Task directions: Set down exactly the lines below, starting at the one that contains "adds nothing later." and ending at the one that contains "9. Bank 7 is", with both of those lines included and nothing else.

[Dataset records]

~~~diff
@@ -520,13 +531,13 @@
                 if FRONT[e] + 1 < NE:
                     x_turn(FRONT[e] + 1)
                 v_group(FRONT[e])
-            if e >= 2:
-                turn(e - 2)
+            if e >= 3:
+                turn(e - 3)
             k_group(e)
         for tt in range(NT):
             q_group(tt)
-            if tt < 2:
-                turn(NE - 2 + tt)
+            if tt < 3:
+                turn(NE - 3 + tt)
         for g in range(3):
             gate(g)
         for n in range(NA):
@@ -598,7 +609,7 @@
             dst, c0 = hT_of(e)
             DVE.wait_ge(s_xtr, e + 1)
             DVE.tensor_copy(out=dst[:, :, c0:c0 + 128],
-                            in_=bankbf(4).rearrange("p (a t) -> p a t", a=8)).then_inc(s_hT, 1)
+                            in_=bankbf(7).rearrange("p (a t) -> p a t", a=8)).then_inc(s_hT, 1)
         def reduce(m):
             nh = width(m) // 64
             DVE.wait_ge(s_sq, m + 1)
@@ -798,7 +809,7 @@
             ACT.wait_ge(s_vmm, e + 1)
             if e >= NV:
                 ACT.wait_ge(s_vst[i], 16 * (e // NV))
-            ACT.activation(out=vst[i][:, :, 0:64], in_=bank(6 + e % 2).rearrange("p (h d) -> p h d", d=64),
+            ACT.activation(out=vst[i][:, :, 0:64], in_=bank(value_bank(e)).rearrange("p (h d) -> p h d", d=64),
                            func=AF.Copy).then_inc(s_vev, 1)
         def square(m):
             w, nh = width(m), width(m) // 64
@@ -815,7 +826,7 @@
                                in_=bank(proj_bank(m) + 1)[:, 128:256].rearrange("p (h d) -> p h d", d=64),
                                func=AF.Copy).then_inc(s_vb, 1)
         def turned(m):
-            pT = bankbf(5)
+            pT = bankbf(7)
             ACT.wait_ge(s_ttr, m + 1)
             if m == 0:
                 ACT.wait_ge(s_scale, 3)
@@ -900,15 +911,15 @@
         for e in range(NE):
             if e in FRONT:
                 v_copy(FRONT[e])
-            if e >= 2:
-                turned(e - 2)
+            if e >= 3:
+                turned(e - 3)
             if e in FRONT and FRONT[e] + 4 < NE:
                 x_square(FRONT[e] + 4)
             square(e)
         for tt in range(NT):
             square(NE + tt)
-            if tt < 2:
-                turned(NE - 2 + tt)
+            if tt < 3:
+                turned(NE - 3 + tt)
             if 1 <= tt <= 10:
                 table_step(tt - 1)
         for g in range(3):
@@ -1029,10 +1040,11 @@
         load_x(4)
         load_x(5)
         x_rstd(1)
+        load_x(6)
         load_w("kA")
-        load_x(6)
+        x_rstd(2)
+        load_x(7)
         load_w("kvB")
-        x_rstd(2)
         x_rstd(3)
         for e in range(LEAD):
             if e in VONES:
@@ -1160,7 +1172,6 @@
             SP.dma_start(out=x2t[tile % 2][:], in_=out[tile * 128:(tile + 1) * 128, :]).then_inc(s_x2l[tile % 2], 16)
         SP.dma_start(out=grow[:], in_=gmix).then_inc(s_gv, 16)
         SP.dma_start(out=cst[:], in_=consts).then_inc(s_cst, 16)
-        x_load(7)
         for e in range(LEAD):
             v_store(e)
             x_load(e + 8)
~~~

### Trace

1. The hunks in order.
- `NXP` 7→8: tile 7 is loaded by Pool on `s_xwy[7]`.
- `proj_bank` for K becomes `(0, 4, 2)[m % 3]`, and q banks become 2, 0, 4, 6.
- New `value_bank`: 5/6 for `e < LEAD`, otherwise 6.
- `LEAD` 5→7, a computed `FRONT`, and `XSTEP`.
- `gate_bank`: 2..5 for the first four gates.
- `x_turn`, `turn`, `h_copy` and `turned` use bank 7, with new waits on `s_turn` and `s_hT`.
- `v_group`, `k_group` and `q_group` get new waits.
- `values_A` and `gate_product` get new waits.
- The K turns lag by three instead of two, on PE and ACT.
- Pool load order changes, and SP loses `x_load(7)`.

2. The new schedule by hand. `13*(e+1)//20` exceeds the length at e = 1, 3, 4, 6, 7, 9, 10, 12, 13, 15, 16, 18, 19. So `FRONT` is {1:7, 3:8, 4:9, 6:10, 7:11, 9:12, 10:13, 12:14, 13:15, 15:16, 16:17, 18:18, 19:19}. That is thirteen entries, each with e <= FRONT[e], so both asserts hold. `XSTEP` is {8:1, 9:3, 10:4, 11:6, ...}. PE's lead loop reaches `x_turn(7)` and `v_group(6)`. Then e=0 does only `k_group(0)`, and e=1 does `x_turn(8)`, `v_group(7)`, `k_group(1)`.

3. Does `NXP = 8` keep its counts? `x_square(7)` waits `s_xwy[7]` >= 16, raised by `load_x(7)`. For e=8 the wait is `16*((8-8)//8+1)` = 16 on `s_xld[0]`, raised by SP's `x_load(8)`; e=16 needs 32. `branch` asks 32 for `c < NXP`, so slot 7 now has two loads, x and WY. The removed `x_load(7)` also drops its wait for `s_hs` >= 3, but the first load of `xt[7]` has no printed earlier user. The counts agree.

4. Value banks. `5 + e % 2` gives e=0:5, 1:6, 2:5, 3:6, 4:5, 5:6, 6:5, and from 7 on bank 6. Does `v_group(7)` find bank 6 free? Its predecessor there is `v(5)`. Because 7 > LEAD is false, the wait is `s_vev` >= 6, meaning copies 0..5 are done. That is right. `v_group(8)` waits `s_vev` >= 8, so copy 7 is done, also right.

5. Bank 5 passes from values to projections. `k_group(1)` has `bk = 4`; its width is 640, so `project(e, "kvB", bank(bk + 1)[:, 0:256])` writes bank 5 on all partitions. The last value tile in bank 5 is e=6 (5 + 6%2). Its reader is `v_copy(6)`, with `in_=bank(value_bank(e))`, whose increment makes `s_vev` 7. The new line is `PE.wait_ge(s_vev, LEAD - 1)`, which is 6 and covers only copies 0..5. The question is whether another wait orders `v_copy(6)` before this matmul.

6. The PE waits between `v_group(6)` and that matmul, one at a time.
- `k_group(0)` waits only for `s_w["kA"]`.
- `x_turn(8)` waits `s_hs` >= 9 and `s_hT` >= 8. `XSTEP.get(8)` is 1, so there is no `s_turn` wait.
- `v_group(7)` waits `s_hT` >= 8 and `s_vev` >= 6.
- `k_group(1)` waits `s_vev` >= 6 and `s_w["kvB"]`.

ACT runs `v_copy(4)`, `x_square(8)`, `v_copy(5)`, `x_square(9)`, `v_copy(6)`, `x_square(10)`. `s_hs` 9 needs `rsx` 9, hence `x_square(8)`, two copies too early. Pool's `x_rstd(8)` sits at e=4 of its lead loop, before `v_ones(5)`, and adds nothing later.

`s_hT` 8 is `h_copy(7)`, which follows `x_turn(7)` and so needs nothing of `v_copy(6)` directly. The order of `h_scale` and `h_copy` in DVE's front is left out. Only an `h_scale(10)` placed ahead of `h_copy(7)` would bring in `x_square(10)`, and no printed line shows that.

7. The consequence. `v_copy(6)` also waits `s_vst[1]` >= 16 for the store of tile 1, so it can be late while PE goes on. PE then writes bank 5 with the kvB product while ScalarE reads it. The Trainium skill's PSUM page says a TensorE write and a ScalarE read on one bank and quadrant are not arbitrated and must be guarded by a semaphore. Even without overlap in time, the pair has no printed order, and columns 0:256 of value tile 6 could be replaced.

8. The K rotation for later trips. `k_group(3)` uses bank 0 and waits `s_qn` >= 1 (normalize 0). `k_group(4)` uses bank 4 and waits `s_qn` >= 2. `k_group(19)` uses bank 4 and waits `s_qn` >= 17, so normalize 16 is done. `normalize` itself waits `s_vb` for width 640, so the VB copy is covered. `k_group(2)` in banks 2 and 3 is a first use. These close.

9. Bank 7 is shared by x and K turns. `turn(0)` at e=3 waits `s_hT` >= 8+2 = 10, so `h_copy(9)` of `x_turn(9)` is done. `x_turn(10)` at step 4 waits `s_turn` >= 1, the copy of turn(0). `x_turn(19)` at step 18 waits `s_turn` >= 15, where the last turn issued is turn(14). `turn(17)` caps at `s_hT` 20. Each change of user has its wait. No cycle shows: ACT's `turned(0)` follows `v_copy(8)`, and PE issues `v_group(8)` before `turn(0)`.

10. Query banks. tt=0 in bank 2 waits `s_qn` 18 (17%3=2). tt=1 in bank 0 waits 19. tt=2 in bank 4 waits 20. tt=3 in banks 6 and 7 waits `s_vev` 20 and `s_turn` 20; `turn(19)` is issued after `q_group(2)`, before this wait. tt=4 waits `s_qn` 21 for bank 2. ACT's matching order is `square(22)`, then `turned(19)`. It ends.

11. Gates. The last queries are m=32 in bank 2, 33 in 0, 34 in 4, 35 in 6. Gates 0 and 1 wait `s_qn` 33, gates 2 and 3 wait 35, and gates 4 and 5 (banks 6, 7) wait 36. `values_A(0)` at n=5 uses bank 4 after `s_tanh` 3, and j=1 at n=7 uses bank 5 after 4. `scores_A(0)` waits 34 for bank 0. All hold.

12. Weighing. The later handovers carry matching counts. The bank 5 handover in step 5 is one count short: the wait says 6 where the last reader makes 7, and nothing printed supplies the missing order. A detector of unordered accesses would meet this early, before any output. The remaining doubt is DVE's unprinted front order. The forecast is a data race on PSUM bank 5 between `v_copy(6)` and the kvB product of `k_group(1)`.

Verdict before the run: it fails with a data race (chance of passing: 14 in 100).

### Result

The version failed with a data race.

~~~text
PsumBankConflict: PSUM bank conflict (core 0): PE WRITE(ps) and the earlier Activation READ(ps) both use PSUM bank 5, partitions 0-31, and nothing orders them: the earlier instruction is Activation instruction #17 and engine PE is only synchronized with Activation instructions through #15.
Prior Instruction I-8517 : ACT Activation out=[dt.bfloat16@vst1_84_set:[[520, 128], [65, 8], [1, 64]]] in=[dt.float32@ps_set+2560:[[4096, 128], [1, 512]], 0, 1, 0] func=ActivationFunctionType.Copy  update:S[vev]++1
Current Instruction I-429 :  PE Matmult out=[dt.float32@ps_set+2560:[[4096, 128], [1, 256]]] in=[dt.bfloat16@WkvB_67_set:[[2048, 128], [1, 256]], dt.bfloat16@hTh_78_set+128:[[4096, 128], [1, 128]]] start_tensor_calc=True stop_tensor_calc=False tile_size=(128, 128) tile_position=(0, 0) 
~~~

Written solution:
ACT runs `v_copy(4)`, `x_square(8)`, `v_copy(5)`, `x_square(9)`, `v_copy(6)`, `x_square(10)`. `s_hs` 9 needs `rsx` 9, hence `x_square(8)`, two copies too early. Pool's `x_rstd(8)` sits at e=4 of its lead loop, before `v_ones(5)`, and adds nothing later.

`s_hT` 8 is `h_copy(7)`, which follows `x_turn(7)` and so needs nothing of `v_copy(6)` directly. The order of `h_scale` and `h_copy` in DVE's front is left out. Only an `h_scale(10)` placed ahead of `h_copy(7)` would bring in `x_square(10)`, and no printed line shows that.

7. The consequence. `v_copy(6)` also waits `s_vst[1]` >= 16 for the store of tile 1, so it can be late while PE goes on. PE then writes bank 5 with the kvB product while ScalarE reads it. The Trainium skill's PSUM page says a TensorE write and a ScalarE read on one bank and quadrant are not arbitrated and must be guarded by a semaphore. Even without overlap in time, the pair has no printed order, and columns 0:256 of value tile 6 could be replaced.

8. The K rotation for later trips. `k_group(3)` uses bank 0 and waits `s_qn` >= 1 (normalize 0). `k_group(4)` uses bank 4 and waits `s_qn` >= 2. `k_group(19)` uses bank 4 and waits `s_qn` >= 17, so normalize 16 is done. `normalize` itself waits `s_vb` for width 640, so the VB copy is covered. `k_group(2)` in banks 2 and 3 is a first use. These close.

9. Bank 7 is shared by x and K turns. `turn(0)` at e=3 waits `s_hT` >= 8+2 = 10, so `h_copy(9)` of `x_turn(9)` is done. `x_turn(10)` at step 4 waits `s_turn` >= 1, the copy of turn(0). `x_turn(19)` at step 18 waits `s_turn` >= 15, where the last turn issued is turn(14). `turn(17)` caps at `s_hT` 20. Each change of user has its wait. No cycle shows: ACT's `turned(0)` follows `v_copy(8)`, and PE issues `v_group(8)` before `turn(0)`.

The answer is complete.